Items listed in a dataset
>>>>
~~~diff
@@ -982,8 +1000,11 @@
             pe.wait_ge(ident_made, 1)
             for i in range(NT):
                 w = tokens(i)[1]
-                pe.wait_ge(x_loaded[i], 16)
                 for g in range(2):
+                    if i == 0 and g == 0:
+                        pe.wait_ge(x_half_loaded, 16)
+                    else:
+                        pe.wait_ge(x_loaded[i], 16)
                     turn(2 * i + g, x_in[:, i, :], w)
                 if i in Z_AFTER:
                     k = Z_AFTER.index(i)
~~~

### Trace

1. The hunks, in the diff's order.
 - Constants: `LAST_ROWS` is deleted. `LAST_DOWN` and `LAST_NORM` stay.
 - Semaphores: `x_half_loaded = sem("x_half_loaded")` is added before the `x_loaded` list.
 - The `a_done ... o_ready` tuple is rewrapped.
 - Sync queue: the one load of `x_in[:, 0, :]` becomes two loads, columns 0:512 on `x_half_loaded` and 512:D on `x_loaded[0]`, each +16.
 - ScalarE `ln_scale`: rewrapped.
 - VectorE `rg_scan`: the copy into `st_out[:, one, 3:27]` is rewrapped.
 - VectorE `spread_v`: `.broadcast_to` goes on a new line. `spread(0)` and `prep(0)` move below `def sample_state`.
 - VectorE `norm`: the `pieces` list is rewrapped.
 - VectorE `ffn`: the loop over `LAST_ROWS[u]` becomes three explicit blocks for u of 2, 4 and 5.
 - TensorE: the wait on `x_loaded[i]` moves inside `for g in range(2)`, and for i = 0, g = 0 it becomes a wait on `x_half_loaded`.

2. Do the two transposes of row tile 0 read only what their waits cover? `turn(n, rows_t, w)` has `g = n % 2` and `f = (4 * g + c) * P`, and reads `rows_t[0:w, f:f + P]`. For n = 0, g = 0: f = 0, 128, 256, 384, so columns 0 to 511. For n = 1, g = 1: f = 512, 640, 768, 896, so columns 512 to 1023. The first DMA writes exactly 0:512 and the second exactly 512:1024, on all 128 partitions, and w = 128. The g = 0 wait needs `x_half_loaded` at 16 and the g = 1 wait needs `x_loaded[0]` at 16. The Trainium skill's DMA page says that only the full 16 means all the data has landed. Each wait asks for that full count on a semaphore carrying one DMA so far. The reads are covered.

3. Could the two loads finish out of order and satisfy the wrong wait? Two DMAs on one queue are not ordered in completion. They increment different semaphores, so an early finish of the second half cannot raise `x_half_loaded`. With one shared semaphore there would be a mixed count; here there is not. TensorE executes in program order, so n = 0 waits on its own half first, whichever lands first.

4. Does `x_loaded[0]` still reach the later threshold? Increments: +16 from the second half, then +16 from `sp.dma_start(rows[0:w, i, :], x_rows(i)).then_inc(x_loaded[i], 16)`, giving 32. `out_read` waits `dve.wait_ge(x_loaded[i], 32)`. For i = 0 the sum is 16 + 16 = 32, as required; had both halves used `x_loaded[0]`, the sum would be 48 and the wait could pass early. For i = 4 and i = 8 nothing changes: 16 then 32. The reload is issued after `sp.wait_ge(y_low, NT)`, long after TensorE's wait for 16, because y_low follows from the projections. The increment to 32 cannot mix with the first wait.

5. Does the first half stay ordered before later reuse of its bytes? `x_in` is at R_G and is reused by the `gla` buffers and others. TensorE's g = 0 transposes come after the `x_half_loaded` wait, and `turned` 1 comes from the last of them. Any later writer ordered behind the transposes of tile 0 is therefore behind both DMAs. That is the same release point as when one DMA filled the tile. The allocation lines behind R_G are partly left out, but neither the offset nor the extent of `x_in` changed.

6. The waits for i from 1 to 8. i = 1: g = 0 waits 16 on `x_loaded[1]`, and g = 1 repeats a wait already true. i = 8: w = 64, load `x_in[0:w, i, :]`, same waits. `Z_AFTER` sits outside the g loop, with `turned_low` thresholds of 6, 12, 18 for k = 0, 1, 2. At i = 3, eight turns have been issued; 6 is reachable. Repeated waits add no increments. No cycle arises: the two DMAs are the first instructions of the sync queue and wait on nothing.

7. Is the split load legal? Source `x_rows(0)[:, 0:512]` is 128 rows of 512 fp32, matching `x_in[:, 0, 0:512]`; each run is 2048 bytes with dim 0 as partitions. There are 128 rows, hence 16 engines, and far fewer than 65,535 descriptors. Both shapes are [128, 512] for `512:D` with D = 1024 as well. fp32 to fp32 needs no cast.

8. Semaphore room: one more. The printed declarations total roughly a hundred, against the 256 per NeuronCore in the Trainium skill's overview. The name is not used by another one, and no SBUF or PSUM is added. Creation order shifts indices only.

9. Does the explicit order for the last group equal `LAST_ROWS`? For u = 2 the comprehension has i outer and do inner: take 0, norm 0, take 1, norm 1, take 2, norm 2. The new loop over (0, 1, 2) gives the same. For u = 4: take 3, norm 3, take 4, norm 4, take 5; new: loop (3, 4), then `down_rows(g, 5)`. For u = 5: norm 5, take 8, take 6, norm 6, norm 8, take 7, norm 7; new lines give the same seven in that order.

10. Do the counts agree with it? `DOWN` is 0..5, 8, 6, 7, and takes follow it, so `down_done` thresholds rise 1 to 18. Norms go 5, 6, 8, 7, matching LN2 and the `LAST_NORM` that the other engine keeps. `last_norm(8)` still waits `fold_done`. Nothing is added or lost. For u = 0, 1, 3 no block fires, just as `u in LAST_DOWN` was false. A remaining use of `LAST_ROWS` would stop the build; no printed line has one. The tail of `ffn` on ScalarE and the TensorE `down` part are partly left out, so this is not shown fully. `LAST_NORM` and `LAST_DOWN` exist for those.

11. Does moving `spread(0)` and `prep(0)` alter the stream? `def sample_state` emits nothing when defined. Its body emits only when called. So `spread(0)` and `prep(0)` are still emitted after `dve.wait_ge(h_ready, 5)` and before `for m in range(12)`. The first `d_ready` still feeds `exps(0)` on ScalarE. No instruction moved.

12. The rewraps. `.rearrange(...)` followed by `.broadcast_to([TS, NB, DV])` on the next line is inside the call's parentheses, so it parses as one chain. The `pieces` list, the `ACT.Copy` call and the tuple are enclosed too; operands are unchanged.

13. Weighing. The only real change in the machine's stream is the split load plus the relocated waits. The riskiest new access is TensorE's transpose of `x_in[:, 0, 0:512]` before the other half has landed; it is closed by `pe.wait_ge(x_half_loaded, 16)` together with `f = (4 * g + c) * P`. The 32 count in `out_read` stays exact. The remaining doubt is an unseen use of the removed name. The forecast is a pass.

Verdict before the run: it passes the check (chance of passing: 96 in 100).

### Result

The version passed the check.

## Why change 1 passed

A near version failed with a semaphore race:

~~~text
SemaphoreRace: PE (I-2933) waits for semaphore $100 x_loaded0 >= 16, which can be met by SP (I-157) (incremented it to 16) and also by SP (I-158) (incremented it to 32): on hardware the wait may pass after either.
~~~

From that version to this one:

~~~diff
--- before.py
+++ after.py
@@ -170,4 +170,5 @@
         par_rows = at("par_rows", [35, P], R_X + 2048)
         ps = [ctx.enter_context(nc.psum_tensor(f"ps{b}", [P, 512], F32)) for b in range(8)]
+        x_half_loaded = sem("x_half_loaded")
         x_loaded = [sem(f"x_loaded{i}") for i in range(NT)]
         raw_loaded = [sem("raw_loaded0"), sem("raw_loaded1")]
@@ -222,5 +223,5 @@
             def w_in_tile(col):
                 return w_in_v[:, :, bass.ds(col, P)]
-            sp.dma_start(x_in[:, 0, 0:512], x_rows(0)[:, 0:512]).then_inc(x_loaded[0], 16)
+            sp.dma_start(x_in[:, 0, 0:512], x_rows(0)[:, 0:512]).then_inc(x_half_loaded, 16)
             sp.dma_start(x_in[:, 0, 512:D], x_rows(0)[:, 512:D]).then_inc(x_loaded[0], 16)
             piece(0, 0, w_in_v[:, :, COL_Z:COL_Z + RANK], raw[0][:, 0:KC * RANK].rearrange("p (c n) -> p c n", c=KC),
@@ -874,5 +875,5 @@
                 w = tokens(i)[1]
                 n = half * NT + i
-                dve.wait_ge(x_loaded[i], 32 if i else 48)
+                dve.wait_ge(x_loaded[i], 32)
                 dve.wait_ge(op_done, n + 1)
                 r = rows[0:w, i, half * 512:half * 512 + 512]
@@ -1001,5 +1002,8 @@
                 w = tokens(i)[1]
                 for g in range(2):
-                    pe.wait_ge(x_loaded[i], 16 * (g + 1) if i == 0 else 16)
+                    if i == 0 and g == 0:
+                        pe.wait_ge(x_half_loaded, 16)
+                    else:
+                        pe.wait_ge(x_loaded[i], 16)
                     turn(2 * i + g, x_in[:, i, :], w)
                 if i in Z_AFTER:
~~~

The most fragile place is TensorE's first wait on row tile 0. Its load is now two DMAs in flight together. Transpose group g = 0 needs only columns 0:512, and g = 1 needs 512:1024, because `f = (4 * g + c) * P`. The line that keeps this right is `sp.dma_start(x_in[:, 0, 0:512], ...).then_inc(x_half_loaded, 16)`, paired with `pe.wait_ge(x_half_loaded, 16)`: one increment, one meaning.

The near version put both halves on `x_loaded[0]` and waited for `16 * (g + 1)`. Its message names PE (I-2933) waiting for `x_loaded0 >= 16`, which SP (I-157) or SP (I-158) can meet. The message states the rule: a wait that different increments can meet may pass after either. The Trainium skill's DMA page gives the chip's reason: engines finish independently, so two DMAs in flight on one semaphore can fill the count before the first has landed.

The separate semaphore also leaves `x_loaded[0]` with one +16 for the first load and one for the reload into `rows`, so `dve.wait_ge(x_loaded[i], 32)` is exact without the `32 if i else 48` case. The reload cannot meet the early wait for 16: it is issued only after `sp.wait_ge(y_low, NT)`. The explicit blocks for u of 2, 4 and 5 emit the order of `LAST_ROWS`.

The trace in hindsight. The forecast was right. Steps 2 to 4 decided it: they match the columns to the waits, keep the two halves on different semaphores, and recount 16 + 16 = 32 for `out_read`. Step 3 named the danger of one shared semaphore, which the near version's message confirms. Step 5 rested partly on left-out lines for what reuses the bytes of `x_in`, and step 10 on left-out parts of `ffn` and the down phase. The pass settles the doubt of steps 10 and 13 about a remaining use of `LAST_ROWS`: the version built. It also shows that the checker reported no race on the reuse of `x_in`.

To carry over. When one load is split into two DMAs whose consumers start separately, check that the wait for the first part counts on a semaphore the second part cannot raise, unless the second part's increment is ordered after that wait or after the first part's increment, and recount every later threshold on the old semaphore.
<<<<
» **Assigned task**
Using the entries above, give again exactly the lines from the line holding "- TensorE: the" through the line holding "2. Do the two". Include both end lines and nothing else.

» **Task result**
 - TensorE: the wait on `x_loaded[i]` moves inside `for g in range(2)`, and for i = 0, g = 0 it becomes a wait on `x_half_loaded`.

2. Do the two transposes of row tile 0 read only what their waits cover? `turn(n, rows_t, w)` has `g = n % 2` and `f = (4 * g + c) * P`, and reads `rows_t[0:w, f:f + P]`. For n = 0, g = 0: f = 0, 128, 256, 384, so columns 0 to 511. For n = 1, g = 1: f = 512, 640, 768, 896, so columns 512 to 1023. The first DMA writes exactly 0:512 and the second exactly 512:1024, on all 128 partitions, and w = 128. The g = 0 wait needs `x_half_loaded` at 16 and the g = 1 wait needs `x_loaded[0]` at 16. The Trainium skill's DMA page says that only the full 16 means all the data has landed. Each wait asks for that full count on a semaphore carrying one DMA so far. The reads are covered.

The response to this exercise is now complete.